• _Activity_
Your answer should be the exact lines of the data below from the one containing "- Hunks 2 and" through the one containing "- Hunks 6 and"; please include nothing else.

• _Provided records_
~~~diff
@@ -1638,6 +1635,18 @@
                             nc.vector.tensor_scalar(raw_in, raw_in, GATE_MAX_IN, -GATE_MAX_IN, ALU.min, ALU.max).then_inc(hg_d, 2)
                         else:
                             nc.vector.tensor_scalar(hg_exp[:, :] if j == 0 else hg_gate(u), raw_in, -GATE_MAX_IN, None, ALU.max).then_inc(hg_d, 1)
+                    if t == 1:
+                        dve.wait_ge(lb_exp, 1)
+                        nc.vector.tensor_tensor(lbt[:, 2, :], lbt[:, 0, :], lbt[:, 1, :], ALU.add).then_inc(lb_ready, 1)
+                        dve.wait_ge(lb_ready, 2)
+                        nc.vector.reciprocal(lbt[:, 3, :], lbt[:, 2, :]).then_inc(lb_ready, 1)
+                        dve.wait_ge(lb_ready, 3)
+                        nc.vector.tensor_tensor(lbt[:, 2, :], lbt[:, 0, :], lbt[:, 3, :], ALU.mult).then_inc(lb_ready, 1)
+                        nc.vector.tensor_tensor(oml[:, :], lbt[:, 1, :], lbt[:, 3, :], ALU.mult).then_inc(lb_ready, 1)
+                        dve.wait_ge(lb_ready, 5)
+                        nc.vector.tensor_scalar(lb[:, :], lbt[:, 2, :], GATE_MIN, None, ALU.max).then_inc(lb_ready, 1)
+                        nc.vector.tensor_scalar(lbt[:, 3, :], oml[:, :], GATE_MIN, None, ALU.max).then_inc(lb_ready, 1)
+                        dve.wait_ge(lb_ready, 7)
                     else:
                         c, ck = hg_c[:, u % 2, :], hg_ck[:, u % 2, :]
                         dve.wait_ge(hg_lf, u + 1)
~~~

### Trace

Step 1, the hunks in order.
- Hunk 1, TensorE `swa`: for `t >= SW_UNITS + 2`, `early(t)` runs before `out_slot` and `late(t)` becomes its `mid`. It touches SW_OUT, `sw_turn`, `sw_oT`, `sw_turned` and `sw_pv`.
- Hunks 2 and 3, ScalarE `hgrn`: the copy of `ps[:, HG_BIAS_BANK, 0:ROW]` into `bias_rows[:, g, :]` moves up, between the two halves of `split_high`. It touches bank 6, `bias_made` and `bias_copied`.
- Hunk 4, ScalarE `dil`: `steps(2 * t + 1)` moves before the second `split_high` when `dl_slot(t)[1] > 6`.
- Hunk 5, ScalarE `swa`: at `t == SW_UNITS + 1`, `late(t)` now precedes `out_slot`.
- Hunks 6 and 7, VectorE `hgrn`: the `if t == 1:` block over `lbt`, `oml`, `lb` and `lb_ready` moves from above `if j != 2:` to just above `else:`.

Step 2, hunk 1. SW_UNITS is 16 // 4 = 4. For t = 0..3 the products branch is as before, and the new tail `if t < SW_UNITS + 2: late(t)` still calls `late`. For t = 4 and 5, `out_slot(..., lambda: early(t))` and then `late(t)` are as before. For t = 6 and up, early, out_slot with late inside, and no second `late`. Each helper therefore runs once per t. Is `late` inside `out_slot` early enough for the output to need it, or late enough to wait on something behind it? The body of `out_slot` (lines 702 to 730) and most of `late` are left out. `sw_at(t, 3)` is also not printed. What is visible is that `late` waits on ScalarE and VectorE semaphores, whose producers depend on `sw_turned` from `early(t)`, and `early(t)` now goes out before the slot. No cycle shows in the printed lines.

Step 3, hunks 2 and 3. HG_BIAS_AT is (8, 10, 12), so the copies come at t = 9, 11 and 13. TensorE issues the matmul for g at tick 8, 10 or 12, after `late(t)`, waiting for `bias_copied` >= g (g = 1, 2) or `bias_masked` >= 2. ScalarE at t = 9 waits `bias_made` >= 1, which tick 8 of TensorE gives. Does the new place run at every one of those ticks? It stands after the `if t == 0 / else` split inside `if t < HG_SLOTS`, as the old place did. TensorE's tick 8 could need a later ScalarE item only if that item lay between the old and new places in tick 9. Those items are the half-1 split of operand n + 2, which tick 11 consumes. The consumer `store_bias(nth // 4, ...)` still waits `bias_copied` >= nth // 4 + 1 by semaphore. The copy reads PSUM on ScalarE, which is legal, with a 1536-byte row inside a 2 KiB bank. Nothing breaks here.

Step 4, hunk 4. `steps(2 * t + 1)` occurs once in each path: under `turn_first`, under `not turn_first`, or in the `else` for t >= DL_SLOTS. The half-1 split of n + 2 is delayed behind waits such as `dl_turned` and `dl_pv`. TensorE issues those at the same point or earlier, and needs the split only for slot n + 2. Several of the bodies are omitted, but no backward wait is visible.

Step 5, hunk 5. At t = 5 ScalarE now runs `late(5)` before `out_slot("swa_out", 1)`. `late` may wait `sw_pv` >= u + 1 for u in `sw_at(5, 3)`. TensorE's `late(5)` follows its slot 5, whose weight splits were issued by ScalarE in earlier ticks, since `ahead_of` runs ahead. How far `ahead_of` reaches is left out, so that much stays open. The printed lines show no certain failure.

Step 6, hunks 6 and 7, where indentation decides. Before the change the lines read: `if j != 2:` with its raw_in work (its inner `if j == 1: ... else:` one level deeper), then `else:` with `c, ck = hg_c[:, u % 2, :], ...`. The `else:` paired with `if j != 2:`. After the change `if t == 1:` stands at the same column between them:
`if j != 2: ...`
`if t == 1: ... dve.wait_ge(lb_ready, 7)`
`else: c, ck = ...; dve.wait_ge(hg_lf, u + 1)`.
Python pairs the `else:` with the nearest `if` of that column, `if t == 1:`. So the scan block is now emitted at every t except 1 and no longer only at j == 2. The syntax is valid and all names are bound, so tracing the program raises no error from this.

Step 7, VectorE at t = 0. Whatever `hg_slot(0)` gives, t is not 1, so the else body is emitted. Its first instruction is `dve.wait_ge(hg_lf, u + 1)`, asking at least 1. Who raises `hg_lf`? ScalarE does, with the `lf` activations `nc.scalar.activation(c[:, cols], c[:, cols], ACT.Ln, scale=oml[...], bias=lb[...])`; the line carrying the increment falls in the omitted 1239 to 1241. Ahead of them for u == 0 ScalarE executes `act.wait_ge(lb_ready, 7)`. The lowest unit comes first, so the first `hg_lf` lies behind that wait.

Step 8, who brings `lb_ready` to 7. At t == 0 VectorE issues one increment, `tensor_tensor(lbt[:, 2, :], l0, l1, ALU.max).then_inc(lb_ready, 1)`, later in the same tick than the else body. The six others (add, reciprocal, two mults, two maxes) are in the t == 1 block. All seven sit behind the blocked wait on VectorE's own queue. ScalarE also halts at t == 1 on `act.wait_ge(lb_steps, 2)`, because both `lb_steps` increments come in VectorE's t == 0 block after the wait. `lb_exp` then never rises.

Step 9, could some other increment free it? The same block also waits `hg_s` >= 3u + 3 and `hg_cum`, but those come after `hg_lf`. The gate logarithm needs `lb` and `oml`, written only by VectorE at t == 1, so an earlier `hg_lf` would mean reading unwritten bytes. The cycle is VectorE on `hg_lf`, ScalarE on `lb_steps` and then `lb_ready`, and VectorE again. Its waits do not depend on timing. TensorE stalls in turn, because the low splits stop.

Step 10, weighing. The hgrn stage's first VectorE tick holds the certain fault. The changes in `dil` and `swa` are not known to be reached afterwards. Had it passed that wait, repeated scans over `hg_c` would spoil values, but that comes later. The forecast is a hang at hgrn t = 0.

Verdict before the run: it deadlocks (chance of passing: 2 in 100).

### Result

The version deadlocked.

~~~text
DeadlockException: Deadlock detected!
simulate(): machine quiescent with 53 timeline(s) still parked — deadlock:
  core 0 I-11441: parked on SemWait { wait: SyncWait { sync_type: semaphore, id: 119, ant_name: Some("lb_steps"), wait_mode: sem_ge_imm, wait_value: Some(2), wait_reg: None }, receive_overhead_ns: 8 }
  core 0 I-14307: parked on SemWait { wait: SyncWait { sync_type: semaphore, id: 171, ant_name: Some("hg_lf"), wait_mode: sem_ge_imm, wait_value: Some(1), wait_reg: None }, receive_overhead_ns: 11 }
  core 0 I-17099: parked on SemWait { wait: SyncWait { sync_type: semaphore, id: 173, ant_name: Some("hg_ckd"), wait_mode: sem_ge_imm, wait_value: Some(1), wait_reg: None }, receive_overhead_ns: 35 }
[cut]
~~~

• _Answer box_
- Hunks 2 and 3, ScalarE `hgrn`: the copy of `ps[:, HG_BIAS_BANK, 0:ROW]` into `bias_rows[:, g, :]` moves up, between the two halves of `split_high`. It touches bank 6, `bias_made` and `bias_copied`.
- Hunk 4, ScalarE `dil`: `steps(2 * t + 1)` moves before the second `split_high` when `dl_slot(t)[1] > 6`.
- Hunk 5, ScalarE `swa`: at `t == SW_UNITS + 1`, `late(t)` now precedes `out_slot`.
- Hunks 6 and 7, VectorE `hgrn`: the `if t == 1:` block over `lbt`, `oml`, `lb` and `lb_ready` moves from above `if j != 2:` to just above `else:`.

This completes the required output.